- TASK BRIEF -
In the entries that follow, the line with "-302,26 +316,33 @@" opens the range and the line with "in range(NT +" closes it; repeat that range exactly, both lines included.

---- EXCERPTED DATA

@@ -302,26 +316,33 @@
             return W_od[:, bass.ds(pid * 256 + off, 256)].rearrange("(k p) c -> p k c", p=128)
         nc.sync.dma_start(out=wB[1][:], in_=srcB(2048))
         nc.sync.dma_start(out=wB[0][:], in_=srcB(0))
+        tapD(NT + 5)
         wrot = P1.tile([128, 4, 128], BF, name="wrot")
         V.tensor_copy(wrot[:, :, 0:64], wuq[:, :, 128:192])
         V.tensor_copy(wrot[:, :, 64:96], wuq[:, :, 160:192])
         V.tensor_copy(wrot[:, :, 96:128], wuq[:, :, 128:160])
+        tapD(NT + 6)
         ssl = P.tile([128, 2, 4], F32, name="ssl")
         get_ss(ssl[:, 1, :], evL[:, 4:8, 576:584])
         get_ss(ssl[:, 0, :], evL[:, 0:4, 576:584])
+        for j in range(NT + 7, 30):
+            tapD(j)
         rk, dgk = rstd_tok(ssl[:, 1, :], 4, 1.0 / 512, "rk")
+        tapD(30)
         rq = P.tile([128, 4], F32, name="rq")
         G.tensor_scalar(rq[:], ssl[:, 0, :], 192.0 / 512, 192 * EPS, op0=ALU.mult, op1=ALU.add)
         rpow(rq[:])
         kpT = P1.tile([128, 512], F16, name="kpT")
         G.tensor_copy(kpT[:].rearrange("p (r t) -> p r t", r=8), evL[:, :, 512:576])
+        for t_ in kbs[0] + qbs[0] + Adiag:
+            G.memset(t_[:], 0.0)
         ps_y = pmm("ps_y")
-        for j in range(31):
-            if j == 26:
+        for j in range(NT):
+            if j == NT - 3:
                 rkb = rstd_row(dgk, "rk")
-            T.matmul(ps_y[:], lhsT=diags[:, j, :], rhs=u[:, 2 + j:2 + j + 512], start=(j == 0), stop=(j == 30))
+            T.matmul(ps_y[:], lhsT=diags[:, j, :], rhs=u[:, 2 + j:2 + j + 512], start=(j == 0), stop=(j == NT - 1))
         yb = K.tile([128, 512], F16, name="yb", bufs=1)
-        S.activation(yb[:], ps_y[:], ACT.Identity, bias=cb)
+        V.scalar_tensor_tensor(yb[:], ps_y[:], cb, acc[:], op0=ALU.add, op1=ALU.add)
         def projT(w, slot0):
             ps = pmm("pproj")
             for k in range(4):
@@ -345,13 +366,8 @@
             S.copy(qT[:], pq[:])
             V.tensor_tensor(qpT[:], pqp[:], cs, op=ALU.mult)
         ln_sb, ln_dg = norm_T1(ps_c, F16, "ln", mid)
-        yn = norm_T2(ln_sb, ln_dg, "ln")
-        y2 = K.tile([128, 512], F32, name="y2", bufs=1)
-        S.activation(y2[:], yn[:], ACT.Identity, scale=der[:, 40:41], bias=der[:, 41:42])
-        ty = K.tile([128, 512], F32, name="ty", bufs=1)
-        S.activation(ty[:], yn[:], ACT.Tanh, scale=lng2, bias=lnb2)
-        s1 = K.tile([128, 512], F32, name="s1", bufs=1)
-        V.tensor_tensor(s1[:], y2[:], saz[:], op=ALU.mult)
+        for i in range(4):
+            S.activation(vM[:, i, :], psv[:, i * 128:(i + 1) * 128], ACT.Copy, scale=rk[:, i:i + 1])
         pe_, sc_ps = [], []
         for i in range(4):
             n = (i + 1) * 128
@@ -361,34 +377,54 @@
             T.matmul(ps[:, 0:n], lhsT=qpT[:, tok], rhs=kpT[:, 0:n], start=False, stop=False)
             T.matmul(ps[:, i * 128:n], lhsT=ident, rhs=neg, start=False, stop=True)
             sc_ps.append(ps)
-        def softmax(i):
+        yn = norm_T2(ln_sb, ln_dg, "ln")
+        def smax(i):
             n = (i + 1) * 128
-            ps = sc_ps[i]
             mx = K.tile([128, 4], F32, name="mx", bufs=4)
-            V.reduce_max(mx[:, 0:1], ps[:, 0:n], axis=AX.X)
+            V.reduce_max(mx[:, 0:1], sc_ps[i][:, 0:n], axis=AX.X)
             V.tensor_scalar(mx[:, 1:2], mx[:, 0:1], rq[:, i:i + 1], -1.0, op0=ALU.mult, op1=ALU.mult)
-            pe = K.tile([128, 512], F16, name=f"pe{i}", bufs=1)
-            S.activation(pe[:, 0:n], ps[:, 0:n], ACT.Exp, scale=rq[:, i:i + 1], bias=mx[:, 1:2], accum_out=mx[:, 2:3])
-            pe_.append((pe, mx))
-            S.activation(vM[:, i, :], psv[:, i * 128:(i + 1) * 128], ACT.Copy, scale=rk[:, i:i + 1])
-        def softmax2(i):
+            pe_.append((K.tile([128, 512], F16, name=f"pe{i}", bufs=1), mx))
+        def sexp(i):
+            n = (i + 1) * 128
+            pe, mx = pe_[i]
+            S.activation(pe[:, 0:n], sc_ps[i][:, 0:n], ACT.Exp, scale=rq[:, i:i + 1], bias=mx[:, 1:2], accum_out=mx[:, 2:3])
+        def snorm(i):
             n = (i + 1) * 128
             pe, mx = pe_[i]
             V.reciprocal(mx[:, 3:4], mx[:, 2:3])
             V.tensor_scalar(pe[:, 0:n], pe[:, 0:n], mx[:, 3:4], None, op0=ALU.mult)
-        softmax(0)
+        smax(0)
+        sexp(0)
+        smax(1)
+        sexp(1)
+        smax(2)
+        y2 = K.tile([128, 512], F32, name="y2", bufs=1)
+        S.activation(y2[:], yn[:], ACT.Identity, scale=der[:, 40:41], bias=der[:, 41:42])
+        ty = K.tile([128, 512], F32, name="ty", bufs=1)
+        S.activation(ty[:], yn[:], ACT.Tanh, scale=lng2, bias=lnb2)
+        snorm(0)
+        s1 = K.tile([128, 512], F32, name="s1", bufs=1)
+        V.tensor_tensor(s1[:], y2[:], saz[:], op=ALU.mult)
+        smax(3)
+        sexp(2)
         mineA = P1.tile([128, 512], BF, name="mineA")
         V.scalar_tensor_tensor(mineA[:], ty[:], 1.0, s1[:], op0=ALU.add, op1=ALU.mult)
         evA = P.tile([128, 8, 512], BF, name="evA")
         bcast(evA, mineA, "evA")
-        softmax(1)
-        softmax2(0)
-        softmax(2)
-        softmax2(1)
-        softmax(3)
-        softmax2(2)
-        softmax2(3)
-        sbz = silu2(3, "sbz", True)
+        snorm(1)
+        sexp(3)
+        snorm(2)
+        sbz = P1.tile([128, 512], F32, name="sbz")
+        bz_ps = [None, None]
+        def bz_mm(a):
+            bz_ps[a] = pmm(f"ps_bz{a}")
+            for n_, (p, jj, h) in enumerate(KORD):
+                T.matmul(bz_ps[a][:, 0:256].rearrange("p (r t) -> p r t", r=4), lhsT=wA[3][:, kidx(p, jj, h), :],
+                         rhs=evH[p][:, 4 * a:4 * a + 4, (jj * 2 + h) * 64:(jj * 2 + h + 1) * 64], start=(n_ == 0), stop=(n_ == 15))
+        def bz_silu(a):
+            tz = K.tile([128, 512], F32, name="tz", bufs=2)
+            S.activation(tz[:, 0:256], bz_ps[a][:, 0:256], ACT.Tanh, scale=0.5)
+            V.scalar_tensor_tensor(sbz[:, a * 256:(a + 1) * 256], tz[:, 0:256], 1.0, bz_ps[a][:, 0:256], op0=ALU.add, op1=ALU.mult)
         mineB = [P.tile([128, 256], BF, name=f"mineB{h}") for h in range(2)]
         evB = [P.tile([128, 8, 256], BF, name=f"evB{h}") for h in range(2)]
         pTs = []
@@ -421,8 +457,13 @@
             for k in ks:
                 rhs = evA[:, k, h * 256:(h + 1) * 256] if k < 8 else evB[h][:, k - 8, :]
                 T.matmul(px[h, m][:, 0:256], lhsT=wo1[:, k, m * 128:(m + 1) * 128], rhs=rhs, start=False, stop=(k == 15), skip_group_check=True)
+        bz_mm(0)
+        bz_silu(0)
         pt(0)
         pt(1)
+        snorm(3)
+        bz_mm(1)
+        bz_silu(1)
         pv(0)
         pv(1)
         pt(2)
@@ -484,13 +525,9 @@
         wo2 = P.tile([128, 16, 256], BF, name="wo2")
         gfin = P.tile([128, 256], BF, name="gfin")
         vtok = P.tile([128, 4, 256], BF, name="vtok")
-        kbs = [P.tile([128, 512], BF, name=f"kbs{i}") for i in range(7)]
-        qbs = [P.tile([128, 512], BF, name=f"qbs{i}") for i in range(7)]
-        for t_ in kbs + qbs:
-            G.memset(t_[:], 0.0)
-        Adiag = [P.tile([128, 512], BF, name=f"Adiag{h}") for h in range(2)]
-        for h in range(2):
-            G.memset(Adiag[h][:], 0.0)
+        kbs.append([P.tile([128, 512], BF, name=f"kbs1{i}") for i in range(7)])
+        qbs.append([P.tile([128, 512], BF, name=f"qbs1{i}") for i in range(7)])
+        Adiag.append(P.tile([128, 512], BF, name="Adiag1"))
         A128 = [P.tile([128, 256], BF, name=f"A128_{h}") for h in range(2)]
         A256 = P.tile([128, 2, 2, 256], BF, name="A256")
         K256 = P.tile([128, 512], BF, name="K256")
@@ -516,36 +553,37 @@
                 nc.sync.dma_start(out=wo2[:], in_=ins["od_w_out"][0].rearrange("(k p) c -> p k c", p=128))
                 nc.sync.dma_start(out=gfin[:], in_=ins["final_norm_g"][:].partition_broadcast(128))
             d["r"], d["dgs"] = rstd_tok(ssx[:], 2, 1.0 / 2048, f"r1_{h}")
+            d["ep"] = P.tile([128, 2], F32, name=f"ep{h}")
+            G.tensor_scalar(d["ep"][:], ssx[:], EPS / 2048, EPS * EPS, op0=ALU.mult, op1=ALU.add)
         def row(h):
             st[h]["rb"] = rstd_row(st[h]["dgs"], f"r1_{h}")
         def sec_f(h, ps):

--------
---- EXCERPTED DATA

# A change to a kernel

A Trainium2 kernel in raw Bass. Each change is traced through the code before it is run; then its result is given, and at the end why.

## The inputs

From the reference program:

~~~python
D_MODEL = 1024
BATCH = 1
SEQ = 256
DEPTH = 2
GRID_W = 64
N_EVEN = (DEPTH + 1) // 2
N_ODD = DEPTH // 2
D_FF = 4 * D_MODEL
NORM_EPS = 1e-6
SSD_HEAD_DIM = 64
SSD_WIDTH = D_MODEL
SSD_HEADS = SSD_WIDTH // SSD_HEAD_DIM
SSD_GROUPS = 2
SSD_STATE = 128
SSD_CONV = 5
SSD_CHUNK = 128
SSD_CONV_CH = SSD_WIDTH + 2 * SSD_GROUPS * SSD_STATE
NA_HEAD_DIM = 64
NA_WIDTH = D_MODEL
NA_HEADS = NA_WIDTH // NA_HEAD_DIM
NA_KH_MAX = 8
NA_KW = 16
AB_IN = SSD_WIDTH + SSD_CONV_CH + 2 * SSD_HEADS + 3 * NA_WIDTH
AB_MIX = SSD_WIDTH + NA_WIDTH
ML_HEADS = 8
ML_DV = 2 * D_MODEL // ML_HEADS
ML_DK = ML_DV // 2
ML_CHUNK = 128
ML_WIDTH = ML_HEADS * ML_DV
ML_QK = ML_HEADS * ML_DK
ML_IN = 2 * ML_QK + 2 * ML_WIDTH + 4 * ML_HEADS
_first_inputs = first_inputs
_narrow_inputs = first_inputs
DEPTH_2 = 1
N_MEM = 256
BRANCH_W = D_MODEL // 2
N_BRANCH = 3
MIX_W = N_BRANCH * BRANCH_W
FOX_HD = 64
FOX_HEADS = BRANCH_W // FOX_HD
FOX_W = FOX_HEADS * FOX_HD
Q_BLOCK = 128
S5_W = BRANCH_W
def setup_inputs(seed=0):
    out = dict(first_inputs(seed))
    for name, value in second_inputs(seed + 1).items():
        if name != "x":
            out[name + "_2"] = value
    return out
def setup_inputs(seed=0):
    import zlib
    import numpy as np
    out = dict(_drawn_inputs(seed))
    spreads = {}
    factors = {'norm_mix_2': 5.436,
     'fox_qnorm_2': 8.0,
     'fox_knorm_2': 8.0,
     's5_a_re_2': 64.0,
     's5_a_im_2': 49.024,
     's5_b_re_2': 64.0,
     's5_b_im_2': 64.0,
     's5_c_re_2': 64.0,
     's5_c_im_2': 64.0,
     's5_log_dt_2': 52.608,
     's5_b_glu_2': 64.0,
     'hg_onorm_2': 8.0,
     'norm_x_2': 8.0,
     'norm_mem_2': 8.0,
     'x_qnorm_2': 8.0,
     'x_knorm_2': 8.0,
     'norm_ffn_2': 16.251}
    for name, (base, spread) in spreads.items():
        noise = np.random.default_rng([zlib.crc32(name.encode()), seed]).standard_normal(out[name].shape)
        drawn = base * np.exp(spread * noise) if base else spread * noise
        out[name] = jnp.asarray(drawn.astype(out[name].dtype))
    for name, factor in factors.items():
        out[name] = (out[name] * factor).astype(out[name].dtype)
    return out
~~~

--------
---- EXCERPTED DATA

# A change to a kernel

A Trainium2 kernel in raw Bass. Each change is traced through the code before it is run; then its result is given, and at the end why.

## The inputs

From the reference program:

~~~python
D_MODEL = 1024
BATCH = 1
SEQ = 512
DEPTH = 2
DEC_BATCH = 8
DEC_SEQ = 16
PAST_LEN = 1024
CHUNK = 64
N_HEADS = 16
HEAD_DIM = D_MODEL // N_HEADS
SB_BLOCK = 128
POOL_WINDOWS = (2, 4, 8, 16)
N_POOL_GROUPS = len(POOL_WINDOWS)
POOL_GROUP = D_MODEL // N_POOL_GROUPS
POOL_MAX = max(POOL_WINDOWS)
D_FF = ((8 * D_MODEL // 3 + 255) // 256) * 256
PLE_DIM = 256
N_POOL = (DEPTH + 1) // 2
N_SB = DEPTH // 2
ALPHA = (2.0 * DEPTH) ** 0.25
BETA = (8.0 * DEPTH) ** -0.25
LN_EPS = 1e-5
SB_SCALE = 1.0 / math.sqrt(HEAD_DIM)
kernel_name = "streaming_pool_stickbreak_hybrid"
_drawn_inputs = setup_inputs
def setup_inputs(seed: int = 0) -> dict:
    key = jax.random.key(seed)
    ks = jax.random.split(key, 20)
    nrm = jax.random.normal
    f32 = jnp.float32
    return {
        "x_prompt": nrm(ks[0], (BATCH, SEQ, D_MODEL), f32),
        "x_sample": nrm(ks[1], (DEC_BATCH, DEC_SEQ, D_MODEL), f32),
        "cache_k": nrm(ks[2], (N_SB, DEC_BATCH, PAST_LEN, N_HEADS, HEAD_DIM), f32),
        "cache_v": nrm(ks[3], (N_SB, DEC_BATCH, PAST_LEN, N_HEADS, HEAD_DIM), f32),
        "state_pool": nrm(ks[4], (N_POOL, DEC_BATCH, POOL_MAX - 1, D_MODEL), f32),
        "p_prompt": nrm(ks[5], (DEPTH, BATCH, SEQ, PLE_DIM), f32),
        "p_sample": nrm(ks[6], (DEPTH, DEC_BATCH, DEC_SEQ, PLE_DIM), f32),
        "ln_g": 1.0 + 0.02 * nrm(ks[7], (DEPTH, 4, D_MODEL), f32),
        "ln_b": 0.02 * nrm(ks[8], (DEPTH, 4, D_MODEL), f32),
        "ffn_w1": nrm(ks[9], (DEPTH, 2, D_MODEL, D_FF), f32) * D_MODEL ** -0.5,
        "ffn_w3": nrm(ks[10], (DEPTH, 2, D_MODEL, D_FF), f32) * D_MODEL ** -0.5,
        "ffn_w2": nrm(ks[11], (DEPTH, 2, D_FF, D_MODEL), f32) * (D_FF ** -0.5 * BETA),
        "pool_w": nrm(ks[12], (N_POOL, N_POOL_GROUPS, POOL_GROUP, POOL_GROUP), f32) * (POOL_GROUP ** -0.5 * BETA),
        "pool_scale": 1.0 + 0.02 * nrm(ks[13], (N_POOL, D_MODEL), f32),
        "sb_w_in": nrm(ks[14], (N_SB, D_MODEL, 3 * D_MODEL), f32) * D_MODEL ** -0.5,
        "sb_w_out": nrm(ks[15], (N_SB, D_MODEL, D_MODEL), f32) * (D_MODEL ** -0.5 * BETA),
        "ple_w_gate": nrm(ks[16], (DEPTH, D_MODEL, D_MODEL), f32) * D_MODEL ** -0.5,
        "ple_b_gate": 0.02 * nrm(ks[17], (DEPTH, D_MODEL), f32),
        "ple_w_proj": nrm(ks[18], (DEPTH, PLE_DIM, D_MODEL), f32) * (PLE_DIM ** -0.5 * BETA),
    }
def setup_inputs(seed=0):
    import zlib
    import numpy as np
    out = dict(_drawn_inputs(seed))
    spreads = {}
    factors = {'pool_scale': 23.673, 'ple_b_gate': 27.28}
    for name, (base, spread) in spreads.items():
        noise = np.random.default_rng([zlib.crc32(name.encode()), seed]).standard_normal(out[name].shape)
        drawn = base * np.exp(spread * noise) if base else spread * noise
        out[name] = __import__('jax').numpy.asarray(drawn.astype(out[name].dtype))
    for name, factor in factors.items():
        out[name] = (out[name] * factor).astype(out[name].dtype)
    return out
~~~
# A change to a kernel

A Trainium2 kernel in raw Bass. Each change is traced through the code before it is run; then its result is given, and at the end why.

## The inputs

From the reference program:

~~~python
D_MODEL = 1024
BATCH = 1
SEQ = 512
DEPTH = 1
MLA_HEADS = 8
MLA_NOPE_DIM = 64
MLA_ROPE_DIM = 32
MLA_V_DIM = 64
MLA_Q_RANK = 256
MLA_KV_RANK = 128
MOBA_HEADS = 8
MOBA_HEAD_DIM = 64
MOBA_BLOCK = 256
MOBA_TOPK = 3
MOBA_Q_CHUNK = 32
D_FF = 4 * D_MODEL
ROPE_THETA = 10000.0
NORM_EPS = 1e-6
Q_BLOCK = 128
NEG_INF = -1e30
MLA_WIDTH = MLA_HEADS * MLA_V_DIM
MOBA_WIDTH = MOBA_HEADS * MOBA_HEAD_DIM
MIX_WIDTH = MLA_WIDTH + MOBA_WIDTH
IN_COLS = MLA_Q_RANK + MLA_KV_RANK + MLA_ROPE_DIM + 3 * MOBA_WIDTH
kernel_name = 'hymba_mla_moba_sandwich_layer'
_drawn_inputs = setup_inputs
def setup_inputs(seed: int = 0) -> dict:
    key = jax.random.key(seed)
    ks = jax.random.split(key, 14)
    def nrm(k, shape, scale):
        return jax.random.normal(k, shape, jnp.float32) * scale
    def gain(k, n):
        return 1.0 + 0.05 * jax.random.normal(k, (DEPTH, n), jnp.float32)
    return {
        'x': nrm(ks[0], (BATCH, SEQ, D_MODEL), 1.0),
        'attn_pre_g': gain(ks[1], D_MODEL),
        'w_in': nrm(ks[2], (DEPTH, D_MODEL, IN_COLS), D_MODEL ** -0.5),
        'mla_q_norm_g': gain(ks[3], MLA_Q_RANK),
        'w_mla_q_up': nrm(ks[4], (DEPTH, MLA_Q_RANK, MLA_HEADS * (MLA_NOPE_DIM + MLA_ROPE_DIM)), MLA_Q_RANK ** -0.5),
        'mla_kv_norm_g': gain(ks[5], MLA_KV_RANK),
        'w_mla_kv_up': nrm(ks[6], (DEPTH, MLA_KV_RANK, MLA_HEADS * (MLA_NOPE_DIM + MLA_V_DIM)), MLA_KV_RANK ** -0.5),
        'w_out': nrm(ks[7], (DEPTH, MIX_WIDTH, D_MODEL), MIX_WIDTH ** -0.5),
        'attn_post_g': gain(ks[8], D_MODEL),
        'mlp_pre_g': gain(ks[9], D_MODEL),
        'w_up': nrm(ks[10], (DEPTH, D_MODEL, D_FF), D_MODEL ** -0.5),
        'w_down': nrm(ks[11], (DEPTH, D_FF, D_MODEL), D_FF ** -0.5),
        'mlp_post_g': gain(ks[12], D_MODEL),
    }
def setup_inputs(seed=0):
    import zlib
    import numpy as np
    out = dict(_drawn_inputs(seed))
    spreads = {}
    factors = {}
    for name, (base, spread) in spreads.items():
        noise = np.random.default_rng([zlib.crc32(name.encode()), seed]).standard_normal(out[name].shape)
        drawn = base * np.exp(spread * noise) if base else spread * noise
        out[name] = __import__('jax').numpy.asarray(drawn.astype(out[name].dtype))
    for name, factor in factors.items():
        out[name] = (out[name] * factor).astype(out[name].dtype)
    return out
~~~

--------

- RESULT FOR THIS EXERCISE -
@@ -302,26 +316,33 @@
             return W_od[:, bass.ds(pid * 256 + off, 256)].rearrange("(k p) c -> p k c", p=128)
         nc.sync.dma_start(out=wB[1][:], in_=srcB(2048))
         nc.sync.dma_start(out=wB[0][:], in_=srcB(0))
+        tapD(NT + 5)
         wrot = P1.tile([128, 4, 128], BF, name="wrot")
         V.tensor_copy(wrot[:, :, 0:64], wuq[:, :, 128:192])
         V.tensor_copy(wrot[:, :, 64:96], wuq[:, :, 160:192])
         V.tensor_copy(wrot[:, :, 96:128], wuq[:, :, 128:160])
+        tapD(NT + 6)
         ssl = P.tile([128, 2, 4], F32, name="ssl")
         get_ss(ssl[:, 1, :], evL[:, 4:8, 576:584])
         get_ss(ssl[:, 0, :], evL[:, 0:4, 576:584])
+        for j in range(NT + 7, 30):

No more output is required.